> **TASK STATEMENT**:
Which lines in the data below contain the word "total"? Return each of them.

- - - -

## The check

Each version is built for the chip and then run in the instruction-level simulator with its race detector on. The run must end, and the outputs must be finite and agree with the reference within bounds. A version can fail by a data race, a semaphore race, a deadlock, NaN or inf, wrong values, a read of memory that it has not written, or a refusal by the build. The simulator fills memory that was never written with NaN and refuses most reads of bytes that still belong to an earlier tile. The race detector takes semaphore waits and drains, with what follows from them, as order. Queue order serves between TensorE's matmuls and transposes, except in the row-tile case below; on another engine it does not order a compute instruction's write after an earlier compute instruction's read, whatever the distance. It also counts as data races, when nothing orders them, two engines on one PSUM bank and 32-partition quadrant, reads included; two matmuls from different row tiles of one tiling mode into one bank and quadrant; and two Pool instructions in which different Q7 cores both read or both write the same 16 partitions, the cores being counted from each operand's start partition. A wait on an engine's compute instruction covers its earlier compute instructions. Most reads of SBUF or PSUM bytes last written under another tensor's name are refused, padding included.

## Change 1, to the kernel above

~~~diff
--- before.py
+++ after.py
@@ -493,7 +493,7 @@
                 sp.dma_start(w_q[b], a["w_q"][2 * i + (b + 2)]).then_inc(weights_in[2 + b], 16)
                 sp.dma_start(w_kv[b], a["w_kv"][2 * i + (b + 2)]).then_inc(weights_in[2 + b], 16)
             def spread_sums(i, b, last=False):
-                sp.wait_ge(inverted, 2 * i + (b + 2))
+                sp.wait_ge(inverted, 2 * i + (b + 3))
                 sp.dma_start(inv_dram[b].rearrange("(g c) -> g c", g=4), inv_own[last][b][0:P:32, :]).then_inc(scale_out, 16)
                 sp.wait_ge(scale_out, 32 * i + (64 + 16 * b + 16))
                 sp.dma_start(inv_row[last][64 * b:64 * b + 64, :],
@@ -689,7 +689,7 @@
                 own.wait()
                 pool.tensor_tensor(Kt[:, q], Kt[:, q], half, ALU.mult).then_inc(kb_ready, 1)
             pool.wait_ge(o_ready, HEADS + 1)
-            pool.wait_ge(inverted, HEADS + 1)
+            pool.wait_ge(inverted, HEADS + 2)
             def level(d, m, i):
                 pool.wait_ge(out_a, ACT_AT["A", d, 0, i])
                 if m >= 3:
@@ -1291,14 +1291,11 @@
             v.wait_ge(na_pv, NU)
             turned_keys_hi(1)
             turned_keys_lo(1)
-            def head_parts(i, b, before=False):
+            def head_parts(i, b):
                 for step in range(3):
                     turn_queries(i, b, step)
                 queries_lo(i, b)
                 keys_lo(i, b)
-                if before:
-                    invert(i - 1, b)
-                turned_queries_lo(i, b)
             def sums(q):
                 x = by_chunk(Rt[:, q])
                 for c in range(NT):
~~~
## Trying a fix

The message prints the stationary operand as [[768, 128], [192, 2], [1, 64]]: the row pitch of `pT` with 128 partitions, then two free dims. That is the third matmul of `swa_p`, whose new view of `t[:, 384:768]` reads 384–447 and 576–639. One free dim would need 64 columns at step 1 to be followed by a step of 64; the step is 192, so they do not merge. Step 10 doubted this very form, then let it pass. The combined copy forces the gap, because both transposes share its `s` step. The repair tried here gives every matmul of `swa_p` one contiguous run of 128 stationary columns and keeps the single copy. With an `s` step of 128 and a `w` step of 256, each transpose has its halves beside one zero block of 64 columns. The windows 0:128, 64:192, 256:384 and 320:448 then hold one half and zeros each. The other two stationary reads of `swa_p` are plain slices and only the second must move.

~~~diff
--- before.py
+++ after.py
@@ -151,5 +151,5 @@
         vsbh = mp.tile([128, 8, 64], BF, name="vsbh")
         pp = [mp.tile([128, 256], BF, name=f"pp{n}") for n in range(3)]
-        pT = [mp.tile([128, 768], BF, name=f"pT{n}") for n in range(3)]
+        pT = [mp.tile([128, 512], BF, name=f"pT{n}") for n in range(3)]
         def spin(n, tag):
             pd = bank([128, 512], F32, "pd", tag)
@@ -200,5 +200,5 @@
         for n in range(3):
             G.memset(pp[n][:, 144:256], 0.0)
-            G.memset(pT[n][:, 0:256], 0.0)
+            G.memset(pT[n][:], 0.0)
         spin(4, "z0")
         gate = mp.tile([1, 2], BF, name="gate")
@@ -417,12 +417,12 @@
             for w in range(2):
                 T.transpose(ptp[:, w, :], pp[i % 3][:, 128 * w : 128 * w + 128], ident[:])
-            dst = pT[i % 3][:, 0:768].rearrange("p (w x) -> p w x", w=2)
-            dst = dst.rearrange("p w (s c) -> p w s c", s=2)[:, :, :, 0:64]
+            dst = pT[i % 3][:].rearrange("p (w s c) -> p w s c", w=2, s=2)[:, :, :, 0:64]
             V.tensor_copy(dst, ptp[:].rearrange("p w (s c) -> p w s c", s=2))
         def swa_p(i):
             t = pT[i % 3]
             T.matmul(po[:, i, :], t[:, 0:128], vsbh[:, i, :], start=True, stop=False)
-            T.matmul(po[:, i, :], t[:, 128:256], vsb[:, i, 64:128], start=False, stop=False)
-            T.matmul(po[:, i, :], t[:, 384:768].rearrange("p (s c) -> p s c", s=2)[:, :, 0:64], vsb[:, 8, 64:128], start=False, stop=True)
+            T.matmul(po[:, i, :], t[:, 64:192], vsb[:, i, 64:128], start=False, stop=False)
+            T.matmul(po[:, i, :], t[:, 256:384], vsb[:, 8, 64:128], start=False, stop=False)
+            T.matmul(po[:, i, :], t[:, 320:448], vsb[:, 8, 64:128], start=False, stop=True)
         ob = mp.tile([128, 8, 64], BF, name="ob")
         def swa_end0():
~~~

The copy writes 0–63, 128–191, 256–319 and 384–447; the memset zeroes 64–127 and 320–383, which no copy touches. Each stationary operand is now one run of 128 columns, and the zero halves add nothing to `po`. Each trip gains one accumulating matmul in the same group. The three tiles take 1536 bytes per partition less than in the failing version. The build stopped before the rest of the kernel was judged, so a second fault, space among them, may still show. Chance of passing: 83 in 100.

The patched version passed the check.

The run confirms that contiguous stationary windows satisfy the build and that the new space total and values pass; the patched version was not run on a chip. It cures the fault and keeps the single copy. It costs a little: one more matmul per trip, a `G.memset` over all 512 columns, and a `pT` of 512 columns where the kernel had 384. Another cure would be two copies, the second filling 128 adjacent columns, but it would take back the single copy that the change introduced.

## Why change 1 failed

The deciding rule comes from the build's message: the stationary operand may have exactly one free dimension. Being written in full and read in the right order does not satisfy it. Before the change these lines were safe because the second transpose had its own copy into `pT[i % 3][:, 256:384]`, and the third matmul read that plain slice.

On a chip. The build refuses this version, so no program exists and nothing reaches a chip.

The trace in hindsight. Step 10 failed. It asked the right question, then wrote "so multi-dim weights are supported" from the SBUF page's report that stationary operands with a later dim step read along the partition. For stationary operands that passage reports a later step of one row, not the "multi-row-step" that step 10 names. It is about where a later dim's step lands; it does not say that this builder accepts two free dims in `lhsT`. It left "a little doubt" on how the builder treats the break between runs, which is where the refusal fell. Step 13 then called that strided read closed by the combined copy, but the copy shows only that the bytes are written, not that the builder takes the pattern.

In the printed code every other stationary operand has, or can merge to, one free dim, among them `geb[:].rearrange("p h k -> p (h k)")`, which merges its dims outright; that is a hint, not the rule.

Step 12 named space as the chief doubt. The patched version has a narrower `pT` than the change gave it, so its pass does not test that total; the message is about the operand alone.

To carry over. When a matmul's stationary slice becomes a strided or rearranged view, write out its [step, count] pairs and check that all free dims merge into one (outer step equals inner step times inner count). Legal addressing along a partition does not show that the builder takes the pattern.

- - - -

> **ANSWER SECTION**:
The run confirms that contiguous stationary windows satisfy the build and that the new space total and values pass; the patched version was not run on a chip. It cures the fault and keeps the single copy. It costs a little: one more matmul per trip, a `G.memset` over all 512 columns, and a `pT` of 512 columns where the kernel had 384. Another cure would be two copies, the second filling 128 adjacent columns, but it would take back the single copy that the change introduced.
Step 12 named space as the chief doubt. The patched version has a narrower `pT` than the change gave it, so its pass does not test that total; the message is about the operand alone.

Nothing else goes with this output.